▸ Source information:
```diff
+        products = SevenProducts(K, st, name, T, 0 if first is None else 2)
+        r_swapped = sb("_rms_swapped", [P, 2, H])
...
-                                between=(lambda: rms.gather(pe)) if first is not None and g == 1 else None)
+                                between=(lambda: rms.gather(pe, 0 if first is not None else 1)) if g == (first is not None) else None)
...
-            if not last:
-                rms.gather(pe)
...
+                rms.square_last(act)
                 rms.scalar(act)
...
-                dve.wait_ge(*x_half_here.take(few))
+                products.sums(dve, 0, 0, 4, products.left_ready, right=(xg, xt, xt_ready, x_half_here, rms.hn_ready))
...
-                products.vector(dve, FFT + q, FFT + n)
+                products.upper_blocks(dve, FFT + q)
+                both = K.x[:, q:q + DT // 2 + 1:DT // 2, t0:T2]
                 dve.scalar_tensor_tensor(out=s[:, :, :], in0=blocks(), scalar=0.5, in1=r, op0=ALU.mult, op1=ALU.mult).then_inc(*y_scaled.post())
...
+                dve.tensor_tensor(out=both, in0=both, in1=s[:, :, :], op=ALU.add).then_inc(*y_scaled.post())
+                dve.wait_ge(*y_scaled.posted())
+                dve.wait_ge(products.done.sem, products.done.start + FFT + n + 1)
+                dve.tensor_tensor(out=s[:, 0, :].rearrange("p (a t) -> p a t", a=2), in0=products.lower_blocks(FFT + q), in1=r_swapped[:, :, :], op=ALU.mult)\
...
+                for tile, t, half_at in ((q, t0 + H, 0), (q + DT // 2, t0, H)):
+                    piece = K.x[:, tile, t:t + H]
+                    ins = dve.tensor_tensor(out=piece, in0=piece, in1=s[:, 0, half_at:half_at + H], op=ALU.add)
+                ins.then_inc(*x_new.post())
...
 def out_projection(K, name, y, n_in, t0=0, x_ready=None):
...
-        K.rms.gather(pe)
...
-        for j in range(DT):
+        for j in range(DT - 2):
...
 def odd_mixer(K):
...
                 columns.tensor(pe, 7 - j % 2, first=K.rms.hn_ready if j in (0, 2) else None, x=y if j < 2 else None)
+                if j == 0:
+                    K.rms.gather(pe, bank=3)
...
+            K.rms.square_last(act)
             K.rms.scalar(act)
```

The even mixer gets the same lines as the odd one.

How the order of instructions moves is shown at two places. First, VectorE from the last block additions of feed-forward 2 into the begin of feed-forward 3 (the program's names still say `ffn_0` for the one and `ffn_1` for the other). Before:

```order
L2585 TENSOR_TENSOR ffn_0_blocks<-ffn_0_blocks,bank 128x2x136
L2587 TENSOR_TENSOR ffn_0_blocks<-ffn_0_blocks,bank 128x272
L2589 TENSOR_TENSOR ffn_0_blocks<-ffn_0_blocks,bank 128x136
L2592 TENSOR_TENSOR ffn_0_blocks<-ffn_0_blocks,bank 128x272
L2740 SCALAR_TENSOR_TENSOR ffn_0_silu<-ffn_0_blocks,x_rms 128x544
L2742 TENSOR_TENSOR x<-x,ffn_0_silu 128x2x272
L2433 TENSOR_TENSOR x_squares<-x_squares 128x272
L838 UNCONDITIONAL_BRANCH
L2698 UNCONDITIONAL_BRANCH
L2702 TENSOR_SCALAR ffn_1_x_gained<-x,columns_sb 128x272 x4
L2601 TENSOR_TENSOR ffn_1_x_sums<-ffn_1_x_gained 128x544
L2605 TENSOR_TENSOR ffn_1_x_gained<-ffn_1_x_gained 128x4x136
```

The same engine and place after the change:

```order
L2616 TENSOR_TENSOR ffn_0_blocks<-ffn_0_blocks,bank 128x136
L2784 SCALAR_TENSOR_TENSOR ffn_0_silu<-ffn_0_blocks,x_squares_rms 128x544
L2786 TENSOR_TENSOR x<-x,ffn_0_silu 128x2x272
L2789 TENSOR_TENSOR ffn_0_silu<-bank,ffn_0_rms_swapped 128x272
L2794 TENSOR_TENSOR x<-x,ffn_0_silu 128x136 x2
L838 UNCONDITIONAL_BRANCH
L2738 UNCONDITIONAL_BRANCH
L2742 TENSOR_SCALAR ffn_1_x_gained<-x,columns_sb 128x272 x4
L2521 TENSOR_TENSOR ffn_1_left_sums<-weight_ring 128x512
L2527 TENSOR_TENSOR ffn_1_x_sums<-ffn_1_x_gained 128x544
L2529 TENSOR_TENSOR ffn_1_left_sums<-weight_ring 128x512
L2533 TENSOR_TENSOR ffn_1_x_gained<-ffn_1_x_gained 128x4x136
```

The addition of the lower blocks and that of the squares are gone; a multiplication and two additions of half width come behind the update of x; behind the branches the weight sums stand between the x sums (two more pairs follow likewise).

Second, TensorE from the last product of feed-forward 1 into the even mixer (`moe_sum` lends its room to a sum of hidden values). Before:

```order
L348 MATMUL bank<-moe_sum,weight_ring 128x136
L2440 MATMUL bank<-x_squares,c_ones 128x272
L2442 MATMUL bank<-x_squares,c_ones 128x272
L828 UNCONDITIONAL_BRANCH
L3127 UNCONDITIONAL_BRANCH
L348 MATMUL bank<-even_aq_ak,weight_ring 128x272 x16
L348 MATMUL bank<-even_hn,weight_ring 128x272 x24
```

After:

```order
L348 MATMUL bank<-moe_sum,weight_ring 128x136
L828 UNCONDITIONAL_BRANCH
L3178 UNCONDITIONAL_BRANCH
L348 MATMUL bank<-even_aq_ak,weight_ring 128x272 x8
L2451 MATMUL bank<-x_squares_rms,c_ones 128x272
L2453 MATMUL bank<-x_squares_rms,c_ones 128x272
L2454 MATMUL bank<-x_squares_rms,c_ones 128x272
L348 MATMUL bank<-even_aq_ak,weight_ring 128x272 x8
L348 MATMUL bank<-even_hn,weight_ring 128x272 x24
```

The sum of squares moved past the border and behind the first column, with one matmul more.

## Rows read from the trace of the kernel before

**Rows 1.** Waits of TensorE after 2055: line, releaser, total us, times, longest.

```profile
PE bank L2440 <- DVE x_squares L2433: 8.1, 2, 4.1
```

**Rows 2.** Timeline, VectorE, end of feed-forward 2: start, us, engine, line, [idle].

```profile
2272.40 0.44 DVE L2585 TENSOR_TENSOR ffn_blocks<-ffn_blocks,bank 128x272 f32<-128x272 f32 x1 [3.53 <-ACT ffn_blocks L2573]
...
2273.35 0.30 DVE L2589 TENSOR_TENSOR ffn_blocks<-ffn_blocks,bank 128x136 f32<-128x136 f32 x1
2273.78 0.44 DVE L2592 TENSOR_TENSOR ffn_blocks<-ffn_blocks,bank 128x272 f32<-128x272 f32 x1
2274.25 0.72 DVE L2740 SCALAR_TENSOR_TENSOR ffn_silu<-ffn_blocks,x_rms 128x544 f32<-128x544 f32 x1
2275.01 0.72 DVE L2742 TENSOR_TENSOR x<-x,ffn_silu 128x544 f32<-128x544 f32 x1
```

▸ Exercise brief: Lines from the entries that contain the string "same" must be found and copied.

▸ Output of the task:
The even mixer gets the same lines as the odd one.
The same engine and place after the change:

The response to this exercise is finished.